Start at the line in the entries below that contains "From that version", stop at the line that contains "The rule comes", and output exactly the lines in that span, both ends included.

Data listing:
+ + + + + + +
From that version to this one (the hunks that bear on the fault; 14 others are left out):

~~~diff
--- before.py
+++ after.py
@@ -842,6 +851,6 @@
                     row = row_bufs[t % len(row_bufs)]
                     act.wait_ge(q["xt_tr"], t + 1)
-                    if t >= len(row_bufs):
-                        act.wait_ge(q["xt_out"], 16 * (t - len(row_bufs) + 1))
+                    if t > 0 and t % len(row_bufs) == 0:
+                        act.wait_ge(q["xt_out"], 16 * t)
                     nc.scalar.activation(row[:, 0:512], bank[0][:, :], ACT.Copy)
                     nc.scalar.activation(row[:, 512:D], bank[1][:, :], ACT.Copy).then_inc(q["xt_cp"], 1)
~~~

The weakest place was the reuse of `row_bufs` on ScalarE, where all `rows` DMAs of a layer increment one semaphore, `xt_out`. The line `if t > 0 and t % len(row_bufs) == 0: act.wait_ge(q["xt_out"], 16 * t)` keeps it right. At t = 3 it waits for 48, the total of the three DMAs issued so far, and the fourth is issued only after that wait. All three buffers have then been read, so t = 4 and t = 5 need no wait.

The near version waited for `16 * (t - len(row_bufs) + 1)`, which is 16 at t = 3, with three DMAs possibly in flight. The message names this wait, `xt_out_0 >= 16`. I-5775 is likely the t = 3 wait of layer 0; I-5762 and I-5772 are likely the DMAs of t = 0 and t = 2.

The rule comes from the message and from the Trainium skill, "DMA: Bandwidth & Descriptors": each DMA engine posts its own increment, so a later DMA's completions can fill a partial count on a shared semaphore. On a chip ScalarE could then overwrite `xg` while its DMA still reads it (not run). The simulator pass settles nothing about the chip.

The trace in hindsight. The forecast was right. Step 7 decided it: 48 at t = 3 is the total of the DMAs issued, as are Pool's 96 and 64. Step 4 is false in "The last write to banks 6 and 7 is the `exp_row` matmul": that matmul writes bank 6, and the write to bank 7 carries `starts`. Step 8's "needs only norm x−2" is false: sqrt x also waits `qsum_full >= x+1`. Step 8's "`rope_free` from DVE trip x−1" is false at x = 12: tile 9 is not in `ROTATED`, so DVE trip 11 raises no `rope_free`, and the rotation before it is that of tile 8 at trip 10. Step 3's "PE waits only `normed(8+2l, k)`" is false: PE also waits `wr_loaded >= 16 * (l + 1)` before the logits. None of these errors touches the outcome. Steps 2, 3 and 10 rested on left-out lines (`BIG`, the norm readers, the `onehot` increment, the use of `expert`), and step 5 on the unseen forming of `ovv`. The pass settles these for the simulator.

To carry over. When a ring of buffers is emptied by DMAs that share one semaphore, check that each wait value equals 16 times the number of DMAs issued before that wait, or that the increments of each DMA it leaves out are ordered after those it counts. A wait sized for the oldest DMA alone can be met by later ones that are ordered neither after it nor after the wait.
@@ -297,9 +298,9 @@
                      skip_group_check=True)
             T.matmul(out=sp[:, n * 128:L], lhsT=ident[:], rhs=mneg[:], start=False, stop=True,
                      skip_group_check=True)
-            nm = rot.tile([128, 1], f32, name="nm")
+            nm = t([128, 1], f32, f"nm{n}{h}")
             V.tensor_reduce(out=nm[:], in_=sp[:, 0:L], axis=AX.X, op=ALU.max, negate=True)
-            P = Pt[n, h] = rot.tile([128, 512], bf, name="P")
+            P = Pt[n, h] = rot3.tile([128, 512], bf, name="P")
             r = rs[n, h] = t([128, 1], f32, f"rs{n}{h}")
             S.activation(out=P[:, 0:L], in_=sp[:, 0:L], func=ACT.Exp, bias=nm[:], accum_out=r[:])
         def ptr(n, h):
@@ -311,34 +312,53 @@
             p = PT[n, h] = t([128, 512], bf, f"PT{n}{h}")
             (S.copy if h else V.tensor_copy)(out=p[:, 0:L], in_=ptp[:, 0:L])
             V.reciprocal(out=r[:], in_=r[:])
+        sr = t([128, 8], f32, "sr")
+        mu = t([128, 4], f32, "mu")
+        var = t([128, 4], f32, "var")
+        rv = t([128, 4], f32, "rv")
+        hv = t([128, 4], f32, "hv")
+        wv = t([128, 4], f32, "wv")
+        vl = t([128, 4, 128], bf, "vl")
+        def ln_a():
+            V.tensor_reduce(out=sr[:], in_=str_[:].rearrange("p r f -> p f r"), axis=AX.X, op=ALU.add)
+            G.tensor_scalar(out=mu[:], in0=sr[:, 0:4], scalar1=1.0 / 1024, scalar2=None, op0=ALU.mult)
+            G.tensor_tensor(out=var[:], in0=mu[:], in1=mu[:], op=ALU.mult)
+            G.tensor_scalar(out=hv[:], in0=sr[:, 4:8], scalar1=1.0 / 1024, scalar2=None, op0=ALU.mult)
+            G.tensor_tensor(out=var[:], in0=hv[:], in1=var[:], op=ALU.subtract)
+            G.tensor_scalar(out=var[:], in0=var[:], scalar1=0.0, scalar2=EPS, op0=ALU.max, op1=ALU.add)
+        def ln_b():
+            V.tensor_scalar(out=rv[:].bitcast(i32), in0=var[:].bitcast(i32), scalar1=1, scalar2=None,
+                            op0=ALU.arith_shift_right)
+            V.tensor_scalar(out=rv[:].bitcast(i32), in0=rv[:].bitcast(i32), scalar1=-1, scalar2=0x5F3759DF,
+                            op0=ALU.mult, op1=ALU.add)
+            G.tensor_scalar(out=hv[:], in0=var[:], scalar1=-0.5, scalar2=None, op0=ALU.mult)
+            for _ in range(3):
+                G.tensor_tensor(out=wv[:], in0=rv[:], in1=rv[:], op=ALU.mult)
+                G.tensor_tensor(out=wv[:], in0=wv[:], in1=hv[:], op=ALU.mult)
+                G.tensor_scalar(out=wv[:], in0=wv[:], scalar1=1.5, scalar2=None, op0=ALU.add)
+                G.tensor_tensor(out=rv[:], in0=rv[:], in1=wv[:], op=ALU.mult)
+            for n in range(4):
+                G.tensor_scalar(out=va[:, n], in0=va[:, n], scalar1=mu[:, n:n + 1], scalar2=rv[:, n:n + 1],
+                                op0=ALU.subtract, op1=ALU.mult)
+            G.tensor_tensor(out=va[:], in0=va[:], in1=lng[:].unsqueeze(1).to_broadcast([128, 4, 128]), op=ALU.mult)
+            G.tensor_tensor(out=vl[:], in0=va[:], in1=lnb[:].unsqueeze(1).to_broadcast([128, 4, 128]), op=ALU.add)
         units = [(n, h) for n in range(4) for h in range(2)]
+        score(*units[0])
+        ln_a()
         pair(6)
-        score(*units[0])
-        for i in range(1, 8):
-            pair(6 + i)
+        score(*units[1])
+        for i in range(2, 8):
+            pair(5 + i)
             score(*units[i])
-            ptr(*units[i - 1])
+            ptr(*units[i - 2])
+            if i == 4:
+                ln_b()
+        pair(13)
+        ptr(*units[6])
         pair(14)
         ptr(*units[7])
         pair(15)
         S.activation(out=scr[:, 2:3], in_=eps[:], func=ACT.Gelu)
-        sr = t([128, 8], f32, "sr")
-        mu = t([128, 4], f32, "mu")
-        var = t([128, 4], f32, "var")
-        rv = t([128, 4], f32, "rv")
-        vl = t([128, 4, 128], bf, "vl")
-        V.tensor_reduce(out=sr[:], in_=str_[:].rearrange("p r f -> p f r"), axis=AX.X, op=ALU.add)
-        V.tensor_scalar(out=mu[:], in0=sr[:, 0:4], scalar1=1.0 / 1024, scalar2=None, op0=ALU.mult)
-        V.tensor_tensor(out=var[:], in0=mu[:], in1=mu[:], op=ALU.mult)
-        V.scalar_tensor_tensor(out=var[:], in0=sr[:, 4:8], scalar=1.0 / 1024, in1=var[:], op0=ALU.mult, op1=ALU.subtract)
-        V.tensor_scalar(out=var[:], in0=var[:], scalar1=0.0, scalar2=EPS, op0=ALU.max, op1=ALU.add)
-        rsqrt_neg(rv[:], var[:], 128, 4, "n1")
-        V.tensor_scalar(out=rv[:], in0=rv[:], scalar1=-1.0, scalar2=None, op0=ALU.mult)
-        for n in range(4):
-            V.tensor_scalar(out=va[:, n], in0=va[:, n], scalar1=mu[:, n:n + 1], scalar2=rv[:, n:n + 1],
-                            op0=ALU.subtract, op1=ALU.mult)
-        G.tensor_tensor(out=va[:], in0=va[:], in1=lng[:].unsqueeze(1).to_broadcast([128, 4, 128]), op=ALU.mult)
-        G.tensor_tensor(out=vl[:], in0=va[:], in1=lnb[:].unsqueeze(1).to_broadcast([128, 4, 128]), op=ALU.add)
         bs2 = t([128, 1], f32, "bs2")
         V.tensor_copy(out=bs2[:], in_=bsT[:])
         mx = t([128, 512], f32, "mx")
+ + + + + + +
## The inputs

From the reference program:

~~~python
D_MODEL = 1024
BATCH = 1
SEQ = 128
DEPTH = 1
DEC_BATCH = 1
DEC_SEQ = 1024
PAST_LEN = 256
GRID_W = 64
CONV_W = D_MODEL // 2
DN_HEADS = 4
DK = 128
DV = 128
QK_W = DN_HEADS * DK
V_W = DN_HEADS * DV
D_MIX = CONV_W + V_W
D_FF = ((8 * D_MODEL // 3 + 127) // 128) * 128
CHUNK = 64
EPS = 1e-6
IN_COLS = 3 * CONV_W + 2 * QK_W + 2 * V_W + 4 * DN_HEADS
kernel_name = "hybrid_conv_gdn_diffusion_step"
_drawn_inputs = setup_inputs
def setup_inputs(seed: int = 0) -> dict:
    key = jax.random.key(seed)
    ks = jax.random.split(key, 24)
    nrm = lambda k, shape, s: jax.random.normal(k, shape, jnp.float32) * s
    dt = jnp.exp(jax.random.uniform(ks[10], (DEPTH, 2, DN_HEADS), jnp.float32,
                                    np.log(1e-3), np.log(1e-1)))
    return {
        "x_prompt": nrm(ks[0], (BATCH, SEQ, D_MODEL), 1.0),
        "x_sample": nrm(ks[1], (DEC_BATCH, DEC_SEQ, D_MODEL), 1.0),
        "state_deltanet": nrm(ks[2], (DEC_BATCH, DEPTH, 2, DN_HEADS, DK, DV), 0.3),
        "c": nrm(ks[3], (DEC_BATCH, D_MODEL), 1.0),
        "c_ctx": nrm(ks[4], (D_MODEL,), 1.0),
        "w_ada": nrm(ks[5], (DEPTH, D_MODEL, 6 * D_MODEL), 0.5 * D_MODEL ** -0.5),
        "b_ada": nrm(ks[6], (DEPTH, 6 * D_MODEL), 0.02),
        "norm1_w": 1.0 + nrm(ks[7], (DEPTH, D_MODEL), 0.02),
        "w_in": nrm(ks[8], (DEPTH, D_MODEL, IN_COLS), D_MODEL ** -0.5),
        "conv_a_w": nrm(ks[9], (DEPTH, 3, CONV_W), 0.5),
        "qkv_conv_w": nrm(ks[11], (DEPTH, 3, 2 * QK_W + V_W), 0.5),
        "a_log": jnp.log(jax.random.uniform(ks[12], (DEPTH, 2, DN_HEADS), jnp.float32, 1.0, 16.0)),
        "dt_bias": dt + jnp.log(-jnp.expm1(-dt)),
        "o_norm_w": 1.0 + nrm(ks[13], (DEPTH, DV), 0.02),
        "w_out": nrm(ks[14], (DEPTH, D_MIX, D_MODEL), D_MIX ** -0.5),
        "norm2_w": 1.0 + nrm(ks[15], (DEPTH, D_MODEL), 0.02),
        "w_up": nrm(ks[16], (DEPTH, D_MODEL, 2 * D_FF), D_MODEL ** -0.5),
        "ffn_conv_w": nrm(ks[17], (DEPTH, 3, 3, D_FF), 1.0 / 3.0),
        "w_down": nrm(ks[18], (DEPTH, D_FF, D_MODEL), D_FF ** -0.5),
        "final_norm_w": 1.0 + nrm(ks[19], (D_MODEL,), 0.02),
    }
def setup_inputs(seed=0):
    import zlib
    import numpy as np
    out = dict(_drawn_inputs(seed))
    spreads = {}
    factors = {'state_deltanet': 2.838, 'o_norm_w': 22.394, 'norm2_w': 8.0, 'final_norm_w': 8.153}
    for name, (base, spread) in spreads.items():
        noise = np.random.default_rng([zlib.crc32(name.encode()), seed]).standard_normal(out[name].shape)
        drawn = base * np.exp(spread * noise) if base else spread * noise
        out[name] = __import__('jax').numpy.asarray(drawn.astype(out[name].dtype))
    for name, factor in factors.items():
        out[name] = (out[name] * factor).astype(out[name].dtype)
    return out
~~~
+ + + + + + +
Answer for the task:
From that version to this one (the hunks that bear on the fault; 14 others are left out):

~~~diff
--- before.py
+++ after.py
@@ -842,6 +851,6 @@
                     row = row_bufs[t % len(row_bufs)]
                     act.wait_ge(q["xt_tr"], t + 1)
-                    if t >= len(row_bufs):
-                        act.wait_ge(q["xt_out"], 16 * (t - len(row_bufs) + 1))
+                    if t > 0 and t % len(row_bufs) == 0:
+                        act.wait_ge(q["xt_out"], 16 * t)
                     nc.scalar.activation(row[:, 0:512], bank[0][:, :], ACT.Copy)
                     nc.scalar.activation(row[:, 512:D], bank[1][:, :], ACT.Copy).then_inc(q["xt_cp"], 1)
~~~

The weakest place was the reuse of `row_bufs` on ScalarE, where all `rows` DMAs of a layer increment one semaphore, `xt_out`. The line `if t > 0 and t % len(row_bufs) == 0: act.wait_ge(q["xt_out"], 16 * t)` keeps it right. At t = 3 it waits for 48, the total of the three DMAs issued so far, and the fourth is issued only after that wait. All three buffers have then been read, so t = 4 and t = 5 need no wait.

The near version waited for `16 * (t - len(row_bufs) + 1)`, which is 16 at t = 3, with three DMAs possibly in flight. The message names this wait, `xt_out_0 >= 16`. I-5775 is likely the t = 3 wait of layer 0; I-5762 and I-5772 are likely the DMAs of t = 0 and t = 2.

The rule comes from the message and from the Trainium skill, "DMA: Bandwidth & Descriptors": each DMA engine posts its own increment, so a later DMA's completions can fill a partial count on a shared semaphore. On a chip ScalarE could then overwrite `xg` while its DMA still reads it (not run). The simulator pass settles nothing about the chip.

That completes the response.